-- DATASET RECORDS follows --

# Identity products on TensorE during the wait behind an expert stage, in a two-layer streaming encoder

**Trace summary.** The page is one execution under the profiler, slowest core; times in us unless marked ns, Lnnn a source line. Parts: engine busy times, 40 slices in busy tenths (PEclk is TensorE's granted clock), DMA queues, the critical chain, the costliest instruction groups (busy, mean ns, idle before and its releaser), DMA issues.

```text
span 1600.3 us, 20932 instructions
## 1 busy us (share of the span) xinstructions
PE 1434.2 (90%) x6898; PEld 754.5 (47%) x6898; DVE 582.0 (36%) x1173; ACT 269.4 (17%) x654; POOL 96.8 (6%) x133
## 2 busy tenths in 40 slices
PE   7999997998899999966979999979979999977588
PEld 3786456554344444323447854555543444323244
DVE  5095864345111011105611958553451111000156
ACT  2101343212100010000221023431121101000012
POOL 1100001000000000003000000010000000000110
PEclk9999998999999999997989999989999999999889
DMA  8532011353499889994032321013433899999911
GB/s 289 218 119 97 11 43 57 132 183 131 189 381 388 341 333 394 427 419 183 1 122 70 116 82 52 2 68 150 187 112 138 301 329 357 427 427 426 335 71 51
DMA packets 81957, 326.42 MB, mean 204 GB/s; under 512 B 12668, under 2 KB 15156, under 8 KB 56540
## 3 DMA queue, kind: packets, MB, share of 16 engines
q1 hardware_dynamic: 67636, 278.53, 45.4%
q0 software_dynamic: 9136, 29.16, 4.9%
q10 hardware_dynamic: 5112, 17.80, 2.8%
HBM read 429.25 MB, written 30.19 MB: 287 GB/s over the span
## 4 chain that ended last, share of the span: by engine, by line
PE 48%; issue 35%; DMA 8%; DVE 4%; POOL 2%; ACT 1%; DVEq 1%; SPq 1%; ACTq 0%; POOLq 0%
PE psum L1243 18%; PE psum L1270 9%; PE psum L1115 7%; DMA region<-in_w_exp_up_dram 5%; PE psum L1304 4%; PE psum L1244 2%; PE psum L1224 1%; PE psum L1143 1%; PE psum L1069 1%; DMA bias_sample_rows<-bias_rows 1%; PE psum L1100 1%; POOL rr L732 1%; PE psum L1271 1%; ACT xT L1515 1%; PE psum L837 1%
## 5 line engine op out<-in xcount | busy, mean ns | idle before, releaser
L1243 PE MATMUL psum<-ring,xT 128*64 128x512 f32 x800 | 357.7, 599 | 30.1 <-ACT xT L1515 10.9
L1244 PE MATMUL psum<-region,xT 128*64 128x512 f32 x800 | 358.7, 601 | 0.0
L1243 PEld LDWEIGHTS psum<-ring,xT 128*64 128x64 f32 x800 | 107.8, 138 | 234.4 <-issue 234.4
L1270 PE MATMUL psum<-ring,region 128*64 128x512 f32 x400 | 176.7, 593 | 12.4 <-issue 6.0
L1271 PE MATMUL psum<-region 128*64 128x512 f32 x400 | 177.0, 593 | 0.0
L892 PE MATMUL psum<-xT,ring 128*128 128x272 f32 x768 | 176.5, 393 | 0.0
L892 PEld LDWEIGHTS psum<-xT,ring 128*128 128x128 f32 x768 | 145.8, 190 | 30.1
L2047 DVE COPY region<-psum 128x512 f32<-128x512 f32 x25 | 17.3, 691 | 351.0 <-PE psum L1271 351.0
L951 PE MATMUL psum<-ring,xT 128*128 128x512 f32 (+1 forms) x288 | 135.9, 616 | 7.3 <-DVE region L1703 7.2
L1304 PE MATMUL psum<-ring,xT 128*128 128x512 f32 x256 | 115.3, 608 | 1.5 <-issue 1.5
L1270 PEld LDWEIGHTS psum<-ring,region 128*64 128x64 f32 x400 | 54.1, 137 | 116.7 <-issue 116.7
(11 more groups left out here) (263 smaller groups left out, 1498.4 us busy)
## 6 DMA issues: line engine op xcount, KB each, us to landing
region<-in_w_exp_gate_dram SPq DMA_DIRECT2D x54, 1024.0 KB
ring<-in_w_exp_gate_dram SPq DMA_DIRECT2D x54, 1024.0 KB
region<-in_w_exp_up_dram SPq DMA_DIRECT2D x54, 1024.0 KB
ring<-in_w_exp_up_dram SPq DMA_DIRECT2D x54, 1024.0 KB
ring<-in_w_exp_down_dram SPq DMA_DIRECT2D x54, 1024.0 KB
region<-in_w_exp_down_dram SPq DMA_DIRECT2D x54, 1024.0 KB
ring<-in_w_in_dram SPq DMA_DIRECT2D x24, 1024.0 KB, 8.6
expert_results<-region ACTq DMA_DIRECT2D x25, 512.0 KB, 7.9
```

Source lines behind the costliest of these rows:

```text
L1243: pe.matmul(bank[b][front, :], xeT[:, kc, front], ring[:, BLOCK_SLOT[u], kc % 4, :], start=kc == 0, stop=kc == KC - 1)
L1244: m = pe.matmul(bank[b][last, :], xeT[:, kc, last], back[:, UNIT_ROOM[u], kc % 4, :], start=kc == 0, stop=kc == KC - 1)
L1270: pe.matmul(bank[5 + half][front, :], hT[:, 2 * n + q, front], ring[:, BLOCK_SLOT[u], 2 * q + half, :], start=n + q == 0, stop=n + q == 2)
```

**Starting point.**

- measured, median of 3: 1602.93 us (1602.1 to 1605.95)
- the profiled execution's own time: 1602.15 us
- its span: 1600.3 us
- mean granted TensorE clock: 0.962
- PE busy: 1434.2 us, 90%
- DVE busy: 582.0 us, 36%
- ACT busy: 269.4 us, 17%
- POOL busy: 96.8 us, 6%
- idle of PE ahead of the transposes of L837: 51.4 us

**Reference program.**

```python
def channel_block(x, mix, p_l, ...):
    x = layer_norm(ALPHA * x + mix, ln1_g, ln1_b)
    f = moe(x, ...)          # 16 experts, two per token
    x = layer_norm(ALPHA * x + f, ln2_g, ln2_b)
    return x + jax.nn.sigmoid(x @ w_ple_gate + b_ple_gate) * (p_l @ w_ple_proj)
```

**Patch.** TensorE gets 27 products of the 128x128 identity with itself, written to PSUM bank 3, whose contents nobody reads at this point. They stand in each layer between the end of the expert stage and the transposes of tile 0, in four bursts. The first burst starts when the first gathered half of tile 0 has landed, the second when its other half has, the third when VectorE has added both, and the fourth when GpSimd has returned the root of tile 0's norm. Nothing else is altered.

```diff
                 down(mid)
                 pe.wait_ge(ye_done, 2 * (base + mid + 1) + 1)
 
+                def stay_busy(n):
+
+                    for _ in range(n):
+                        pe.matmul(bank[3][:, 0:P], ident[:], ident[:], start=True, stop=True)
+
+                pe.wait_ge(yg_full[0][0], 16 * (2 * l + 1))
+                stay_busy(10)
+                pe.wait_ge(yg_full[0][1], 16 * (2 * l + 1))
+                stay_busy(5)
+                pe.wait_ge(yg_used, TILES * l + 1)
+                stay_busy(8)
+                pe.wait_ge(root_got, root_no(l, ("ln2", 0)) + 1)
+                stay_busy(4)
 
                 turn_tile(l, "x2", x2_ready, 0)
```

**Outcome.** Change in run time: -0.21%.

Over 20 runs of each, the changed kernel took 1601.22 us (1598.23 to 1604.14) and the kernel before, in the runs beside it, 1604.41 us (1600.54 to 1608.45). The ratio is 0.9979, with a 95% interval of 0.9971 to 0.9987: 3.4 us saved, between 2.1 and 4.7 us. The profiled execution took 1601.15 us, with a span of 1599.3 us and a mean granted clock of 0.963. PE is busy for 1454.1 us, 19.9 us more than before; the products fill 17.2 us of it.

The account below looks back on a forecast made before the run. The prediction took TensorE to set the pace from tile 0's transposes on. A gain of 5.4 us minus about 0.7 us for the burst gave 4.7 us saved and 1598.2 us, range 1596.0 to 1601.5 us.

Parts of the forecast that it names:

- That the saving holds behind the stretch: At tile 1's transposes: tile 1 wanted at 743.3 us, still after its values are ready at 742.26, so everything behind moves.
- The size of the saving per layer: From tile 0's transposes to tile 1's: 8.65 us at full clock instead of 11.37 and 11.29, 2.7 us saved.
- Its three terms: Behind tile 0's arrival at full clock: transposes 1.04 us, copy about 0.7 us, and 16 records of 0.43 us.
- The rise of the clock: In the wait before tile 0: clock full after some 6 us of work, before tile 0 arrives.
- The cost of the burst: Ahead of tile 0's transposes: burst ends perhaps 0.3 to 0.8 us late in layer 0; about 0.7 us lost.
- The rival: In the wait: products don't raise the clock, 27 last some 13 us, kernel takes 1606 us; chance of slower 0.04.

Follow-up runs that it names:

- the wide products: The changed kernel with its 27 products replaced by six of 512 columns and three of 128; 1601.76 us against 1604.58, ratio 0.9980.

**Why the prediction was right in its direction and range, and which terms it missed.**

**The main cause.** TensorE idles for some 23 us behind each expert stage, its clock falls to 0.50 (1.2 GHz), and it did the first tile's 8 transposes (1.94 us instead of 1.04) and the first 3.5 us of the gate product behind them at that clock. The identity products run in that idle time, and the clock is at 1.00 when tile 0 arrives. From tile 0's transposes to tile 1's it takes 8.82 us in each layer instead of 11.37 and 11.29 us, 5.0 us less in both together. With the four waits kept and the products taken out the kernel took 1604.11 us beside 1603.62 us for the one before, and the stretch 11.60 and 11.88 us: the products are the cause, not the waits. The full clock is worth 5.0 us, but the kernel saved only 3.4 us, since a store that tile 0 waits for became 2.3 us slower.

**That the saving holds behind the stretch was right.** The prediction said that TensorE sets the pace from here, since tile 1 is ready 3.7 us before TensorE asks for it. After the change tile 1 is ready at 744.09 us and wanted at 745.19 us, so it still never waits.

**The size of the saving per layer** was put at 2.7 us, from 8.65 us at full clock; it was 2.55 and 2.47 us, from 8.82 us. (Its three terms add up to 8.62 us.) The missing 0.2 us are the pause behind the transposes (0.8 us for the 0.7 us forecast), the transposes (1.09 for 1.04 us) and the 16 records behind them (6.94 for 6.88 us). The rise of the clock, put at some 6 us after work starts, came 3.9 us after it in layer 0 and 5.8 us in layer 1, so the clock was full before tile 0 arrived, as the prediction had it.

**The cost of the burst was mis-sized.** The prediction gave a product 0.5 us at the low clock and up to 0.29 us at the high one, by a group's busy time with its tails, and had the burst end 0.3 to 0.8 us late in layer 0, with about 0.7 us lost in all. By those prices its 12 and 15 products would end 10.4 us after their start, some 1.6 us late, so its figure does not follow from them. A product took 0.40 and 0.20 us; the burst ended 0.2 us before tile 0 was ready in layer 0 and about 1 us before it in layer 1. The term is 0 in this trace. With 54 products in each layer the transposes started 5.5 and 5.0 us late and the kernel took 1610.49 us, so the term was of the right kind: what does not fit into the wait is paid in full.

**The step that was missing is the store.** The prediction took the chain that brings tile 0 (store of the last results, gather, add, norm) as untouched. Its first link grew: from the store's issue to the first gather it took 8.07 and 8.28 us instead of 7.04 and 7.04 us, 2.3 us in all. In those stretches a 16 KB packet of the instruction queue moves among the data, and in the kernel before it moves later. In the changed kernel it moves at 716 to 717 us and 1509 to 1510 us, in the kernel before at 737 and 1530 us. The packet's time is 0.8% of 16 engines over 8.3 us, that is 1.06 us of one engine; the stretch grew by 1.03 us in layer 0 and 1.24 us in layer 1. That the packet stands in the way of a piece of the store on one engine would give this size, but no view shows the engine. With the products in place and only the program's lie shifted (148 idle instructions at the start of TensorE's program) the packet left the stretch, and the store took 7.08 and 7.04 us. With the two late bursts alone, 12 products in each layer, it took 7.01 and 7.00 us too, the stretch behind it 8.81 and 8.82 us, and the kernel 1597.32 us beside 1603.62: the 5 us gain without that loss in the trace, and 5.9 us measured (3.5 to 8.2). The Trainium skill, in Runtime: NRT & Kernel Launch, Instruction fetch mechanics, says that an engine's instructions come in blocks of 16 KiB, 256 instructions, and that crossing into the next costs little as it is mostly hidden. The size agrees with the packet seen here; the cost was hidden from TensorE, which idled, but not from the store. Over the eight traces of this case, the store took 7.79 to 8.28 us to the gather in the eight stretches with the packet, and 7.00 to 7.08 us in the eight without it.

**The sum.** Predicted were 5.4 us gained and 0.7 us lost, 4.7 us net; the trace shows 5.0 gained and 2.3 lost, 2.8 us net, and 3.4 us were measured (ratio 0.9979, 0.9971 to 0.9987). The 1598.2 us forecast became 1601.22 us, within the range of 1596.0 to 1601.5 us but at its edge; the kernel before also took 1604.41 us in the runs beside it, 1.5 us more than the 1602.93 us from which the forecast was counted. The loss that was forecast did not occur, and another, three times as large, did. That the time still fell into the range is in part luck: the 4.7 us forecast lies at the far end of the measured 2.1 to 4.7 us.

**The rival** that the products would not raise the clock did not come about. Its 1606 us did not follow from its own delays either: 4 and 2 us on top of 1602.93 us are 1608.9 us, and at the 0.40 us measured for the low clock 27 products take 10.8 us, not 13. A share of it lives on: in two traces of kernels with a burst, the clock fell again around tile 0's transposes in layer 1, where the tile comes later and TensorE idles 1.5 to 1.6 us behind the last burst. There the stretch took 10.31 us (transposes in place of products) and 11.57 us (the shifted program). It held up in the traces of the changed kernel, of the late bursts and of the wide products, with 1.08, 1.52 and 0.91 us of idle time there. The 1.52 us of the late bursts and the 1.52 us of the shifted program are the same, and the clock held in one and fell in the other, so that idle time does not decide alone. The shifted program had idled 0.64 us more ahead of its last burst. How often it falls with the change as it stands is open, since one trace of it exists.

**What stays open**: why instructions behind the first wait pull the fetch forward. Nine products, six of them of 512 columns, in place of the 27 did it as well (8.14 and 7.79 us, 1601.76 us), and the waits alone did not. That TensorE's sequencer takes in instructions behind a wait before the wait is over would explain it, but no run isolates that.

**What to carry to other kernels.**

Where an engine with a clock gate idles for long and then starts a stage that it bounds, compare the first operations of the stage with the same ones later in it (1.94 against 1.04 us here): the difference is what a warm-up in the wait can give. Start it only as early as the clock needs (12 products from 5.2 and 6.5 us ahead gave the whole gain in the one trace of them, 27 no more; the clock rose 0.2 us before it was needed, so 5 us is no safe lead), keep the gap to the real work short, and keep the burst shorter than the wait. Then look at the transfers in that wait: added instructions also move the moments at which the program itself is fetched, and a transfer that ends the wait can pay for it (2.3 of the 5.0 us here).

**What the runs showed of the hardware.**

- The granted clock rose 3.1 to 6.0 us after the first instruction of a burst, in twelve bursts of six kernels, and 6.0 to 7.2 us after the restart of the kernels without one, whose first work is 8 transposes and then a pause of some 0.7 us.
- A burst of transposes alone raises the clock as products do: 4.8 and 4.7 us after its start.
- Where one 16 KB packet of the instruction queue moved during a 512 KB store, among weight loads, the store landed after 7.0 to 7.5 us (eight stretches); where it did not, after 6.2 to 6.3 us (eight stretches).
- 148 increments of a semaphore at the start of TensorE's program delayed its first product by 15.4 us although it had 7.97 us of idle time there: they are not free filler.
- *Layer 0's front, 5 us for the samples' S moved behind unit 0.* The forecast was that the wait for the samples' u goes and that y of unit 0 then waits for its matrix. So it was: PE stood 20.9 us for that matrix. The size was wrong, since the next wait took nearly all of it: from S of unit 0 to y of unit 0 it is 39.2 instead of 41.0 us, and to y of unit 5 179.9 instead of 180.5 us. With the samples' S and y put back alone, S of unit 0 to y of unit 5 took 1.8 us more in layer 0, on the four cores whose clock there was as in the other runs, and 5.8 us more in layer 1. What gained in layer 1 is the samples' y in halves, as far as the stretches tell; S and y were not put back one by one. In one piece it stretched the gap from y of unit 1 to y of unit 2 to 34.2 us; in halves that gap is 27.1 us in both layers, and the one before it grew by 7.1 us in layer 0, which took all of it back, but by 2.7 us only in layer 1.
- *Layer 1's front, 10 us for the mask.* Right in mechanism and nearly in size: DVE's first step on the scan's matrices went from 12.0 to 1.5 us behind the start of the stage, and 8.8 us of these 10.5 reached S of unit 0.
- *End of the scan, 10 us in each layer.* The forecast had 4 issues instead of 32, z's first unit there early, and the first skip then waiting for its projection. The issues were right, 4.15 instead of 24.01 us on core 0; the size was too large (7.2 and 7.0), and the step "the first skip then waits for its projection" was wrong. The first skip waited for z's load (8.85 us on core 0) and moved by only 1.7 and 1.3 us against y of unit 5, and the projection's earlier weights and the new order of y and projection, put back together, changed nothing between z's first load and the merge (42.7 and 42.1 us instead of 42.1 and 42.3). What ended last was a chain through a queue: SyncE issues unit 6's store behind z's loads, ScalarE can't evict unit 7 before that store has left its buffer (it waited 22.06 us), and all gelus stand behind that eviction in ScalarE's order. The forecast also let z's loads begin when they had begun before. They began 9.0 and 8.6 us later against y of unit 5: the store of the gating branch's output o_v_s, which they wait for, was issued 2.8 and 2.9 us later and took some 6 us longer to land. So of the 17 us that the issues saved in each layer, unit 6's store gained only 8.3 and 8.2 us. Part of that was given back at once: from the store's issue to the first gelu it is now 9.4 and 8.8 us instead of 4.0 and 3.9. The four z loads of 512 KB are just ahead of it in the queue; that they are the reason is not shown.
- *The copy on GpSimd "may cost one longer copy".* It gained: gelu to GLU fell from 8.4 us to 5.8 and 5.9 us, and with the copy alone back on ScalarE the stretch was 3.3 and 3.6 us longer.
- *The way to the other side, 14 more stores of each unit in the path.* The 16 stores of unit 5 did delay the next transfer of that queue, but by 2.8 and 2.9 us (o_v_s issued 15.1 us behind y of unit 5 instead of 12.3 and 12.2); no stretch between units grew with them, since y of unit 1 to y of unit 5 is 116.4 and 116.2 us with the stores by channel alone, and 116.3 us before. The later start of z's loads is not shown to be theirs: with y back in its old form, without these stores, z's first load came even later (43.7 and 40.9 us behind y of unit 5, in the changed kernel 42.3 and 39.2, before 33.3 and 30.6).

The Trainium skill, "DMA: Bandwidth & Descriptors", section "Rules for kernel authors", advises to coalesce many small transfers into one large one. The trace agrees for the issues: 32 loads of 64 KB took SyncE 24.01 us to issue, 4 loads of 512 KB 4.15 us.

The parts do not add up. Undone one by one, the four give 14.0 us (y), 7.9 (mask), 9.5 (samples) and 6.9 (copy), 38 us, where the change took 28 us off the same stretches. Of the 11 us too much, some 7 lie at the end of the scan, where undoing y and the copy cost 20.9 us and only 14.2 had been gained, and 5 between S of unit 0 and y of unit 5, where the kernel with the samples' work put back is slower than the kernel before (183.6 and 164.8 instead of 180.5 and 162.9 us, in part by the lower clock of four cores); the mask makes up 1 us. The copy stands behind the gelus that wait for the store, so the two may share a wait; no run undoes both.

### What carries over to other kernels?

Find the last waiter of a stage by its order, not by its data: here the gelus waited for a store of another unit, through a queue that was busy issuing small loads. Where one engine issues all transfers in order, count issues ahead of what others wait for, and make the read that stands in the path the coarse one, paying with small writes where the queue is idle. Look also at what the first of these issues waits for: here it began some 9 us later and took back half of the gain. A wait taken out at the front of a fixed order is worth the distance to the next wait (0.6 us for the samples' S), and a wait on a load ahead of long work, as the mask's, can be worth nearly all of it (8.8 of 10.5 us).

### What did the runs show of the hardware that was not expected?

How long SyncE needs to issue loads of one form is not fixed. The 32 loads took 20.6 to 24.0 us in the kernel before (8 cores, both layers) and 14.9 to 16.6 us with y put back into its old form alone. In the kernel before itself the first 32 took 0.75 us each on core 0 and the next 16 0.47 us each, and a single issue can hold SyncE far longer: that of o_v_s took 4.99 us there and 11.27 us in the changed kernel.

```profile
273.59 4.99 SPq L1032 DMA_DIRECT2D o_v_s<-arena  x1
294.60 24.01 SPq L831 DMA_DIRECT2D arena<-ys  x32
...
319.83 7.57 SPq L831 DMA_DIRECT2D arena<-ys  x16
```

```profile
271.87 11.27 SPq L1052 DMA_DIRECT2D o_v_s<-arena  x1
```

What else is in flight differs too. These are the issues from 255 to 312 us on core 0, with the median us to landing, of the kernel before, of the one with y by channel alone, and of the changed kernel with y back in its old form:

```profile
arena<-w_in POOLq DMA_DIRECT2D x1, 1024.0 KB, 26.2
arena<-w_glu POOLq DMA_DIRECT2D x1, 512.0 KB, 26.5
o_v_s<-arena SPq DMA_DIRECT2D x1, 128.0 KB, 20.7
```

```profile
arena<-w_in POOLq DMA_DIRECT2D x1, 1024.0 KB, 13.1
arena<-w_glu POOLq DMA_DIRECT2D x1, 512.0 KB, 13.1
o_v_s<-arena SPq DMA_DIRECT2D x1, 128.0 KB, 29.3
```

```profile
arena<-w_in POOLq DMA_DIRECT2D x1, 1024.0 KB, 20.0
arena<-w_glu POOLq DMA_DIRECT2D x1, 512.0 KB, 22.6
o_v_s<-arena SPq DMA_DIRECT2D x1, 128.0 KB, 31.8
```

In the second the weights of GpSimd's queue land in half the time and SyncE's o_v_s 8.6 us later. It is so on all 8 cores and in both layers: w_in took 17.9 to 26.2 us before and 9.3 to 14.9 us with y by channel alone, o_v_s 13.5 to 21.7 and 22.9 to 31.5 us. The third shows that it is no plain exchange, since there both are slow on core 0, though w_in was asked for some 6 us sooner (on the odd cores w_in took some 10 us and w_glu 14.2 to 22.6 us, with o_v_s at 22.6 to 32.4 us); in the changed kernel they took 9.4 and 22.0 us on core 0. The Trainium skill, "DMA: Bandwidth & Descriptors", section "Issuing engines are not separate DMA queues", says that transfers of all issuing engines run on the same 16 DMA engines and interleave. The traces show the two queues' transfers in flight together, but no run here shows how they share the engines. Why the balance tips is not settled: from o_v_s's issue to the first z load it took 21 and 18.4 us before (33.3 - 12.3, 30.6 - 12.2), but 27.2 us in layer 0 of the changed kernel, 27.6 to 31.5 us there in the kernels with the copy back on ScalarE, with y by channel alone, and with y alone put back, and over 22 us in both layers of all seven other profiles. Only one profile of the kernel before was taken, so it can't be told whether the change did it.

-- DATASET RECORDS concluded --

#### PROBLEM REQUIREMENTS:
Of the lines above, extract only those from the line with "- The rival: In" to the line with "still never waits.", both included, exactly as written.

#### RESULT:
- The rival: In the wait: products don't raise the clock, 27 last some 13 us, kernel takes 1606 us; chance of slower 0.04.

Follow-up runs that it names:

- the wide products: The changed kernel with its 27 products replaced by six of 512 columns and three of 128; 1601.76 us against 1604.58, ratio 0.9980.

**Why the prediction was right in its direction and range, and which terms it missed.**

**The main cause.** TensorE idles for some 23 us behind each expert stage, its clock falls to 0.50 (1.2 GHz), and it did the first tile's 8 transposes (1.94 us instead of 1.04) and the first 3.5 us of the gate product behind them at that clock. The identity products run in that idle time, and the clock is at 1.00 when tile 0 arrives. From tile 0's transposes to tile 1's it takes 8.82 us in each layer instead of 11.37 and 11.29 us, 5.0 us less in both together. With the four waits kept and the products taken out the kernel took 1604.11 us beside 1603.62 us for the one before, and the stretch 11.60 and 11.88 us: the products are the cause, not the waits. The full clock is worth 5.0 us, but the kernel saved only 3.4 us, since a store that tile 0 waits for became 2.3 us slower.

**That the saving holds behind the stretch was right.** The prediction said that TensorE sets the pace from here, since tile 1 is ready 3.7 us before TensorE asks for it. After the change tile 1 is ready at 744.09 us and wanted at 745.19 us, so it still never waits.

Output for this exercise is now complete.